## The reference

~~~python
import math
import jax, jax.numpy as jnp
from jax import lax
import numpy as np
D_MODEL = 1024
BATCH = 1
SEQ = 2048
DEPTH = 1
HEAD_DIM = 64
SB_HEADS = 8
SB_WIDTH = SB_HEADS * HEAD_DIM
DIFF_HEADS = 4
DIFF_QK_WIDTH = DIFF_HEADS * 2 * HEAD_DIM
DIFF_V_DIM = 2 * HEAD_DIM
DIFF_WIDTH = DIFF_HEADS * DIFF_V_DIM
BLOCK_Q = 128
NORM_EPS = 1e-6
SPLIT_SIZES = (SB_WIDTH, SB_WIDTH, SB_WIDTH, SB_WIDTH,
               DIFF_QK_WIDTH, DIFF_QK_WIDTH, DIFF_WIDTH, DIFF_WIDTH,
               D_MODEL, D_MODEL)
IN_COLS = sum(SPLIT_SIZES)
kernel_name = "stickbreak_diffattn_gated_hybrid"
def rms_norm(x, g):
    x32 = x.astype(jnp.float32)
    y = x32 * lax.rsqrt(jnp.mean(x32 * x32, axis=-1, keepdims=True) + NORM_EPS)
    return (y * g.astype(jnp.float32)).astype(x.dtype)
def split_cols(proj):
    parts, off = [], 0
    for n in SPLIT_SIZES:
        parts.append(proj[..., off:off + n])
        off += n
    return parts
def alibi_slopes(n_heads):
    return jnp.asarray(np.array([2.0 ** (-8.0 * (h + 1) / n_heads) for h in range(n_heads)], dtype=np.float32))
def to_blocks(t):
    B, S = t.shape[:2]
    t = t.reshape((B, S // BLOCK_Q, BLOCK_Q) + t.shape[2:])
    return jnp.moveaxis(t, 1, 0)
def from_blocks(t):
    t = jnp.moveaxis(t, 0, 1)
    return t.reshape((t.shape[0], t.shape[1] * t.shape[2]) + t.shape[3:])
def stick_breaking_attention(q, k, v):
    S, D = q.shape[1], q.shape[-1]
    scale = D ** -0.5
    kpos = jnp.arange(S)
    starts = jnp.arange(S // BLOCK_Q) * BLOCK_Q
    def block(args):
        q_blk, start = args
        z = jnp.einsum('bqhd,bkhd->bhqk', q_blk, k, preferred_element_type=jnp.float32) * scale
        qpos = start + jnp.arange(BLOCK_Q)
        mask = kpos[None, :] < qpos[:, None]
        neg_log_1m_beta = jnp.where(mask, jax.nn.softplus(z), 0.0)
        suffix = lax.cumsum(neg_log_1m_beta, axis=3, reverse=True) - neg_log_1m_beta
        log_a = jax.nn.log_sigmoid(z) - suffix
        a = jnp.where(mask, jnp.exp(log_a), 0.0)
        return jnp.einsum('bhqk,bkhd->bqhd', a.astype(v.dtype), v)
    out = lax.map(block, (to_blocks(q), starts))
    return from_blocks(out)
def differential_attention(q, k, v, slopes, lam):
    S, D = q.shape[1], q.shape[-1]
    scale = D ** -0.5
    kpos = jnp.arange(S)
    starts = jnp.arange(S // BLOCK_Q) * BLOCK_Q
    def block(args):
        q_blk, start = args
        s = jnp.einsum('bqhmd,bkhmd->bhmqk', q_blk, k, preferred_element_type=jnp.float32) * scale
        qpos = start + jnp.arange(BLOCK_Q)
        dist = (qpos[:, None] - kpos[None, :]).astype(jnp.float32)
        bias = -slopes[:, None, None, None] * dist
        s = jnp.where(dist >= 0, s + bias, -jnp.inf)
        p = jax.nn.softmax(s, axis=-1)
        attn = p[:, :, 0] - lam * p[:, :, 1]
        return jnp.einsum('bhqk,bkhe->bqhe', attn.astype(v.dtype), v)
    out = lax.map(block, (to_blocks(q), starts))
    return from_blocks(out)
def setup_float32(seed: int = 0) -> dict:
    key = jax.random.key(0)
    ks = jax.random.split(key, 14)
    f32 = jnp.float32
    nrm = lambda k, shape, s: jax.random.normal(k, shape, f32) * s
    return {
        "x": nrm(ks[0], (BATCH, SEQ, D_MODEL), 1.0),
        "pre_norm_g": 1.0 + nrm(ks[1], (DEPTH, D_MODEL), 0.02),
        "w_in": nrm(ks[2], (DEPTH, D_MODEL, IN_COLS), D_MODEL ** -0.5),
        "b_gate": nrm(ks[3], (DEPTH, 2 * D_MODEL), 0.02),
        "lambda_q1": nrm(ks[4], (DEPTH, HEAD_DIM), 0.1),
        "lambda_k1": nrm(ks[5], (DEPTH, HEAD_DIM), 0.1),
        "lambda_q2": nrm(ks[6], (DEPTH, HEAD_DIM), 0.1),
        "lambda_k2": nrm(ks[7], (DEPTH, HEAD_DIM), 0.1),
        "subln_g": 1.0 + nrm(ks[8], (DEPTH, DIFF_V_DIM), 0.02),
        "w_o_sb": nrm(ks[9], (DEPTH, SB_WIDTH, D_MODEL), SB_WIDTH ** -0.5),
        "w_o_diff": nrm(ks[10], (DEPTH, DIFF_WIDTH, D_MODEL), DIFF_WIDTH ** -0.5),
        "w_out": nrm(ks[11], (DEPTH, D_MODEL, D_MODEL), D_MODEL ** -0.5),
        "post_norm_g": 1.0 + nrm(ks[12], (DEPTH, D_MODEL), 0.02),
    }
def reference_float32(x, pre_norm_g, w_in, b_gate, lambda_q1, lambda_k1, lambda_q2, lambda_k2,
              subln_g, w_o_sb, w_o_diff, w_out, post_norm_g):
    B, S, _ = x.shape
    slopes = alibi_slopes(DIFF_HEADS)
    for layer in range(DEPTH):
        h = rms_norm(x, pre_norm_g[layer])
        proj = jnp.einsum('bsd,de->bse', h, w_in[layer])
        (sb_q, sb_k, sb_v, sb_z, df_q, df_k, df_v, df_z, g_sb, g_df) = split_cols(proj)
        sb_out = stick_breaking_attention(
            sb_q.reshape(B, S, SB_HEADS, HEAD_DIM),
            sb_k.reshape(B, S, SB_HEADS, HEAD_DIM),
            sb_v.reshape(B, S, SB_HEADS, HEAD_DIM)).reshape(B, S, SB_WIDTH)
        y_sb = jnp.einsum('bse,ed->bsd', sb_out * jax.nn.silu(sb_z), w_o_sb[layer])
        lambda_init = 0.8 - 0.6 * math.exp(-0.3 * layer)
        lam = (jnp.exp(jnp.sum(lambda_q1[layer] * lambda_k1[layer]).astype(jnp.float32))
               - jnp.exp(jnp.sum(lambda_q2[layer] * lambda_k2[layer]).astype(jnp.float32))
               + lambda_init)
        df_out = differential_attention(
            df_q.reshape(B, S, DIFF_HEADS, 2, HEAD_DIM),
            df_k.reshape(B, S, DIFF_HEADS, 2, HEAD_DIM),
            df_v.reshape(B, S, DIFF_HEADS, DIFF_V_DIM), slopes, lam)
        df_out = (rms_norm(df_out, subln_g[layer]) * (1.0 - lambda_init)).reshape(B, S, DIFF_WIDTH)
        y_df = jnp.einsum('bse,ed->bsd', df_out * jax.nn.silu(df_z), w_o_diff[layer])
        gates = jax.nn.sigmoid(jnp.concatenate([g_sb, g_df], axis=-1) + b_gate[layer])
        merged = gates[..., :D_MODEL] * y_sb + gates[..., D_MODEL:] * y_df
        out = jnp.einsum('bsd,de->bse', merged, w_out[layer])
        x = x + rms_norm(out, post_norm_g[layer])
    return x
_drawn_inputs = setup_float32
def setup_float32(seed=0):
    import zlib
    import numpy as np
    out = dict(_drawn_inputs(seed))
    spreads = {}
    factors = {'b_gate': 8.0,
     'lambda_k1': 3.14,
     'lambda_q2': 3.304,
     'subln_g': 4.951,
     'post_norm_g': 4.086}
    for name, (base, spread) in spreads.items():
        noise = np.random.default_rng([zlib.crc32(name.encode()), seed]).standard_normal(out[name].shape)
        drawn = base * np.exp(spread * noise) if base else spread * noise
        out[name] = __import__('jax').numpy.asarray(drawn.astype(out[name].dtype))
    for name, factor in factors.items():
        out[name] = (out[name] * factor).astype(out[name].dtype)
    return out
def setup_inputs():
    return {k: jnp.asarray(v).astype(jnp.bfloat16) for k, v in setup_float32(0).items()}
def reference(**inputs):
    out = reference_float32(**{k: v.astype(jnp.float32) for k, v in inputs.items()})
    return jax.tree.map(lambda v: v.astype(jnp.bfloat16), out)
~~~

__________

=== ACTIVITY ===
Your answer must consist only of the lines from the one containing "out = dict(_drawn_inputs(seed))" through the last line of the data above, both included, exactly as written.

=== RESPONSE AREA ===
    out = dict(_drawn_inputs(seed))
    spreads = {}
    factors = {'b_gate': 8.0,
     'lambda_k1': 3.14,
     'lambda_q2': 3.304,
     'subln_g': 4.951,
     'post_norm_g': 4.086}
    for name, (base, spread) in spreads.items():
        noise = np.random.default_rng([zlib.crc32(name.encode()), seed]).standard_normal(out[name].shape)
        drawn = base * np.exp(spread * noise) if base else spread * noise
        out[name] = __import__('jax').numpy.asarray(drawn.astype(out[name].dtype))
    for name, factor in factors.items():
        out[name] = (out[name] * factor).astype(out[name].dtype)
    return out
def setup_inputs():
    return {k: jnp.asarray(v).astype(jnp.bfloat16) for k, v in setup_float32(0).items()}
def reference(**inputs):
    out = reference_float32(**{k: v.astype(jnp.float32) for k, v in inputs.items()})
    return jax.tree.map(lambda v: v.astype(jnp.bfloat16), out)
~~~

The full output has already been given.